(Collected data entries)
* * *

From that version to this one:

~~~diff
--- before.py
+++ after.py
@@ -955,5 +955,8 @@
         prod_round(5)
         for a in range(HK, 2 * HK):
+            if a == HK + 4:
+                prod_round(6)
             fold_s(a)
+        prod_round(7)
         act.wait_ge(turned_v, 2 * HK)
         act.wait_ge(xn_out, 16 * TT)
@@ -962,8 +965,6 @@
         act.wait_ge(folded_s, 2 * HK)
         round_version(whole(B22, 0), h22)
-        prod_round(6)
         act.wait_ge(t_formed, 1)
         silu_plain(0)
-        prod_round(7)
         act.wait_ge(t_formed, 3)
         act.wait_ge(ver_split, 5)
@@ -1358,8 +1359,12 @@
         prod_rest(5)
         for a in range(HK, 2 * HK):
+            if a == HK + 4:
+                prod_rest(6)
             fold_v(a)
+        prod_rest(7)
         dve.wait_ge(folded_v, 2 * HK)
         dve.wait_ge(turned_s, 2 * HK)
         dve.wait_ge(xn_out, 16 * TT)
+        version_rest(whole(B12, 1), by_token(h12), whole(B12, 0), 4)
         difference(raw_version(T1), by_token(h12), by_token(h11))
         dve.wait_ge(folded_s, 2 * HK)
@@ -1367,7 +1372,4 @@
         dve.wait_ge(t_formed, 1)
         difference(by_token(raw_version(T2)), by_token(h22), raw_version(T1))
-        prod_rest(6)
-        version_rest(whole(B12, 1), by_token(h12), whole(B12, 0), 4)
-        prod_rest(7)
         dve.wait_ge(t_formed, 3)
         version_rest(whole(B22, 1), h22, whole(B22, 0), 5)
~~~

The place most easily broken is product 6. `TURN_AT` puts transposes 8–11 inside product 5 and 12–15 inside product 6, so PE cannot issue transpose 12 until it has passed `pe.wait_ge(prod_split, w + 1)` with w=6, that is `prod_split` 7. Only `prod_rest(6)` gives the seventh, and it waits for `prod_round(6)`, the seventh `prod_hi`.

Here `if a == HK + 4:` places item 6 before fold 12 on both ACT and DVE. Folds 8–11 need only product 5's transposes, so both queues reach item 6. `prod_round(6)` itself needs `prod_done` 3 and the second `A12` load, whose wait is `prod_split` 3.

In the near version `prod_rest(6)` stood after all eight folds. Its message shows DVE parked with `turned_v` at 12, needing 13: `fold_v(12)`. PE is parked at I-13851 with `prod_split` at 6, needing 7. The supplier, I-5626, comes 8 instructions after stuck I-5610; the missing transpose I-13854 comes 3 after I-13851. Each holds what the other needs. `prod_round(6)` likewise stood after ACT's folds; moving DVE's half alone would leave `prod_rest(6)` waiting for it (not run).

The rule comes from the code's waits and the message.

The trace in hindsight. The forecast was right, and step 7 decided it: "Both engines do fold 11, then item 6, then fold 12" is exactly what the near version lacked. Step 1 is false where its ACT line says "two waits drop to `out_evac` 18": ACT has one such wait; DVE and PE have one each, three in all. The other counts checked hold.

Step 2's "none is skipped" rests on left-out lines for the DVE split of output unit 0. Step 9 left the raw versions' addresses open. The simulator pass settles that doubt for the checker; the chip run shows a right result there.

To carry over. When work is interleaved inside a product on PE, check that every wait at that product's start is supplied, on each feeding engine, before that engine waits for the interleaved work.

* * *

Exercise
Pull every line containing the string "difference" out of the data above and copy it.

Solution to this task
         difference(raw_version(T1), by_token(h12), by_token(h11))
         difference(by_token(raw_version(T2)), by_token(h22), raw_version(T1))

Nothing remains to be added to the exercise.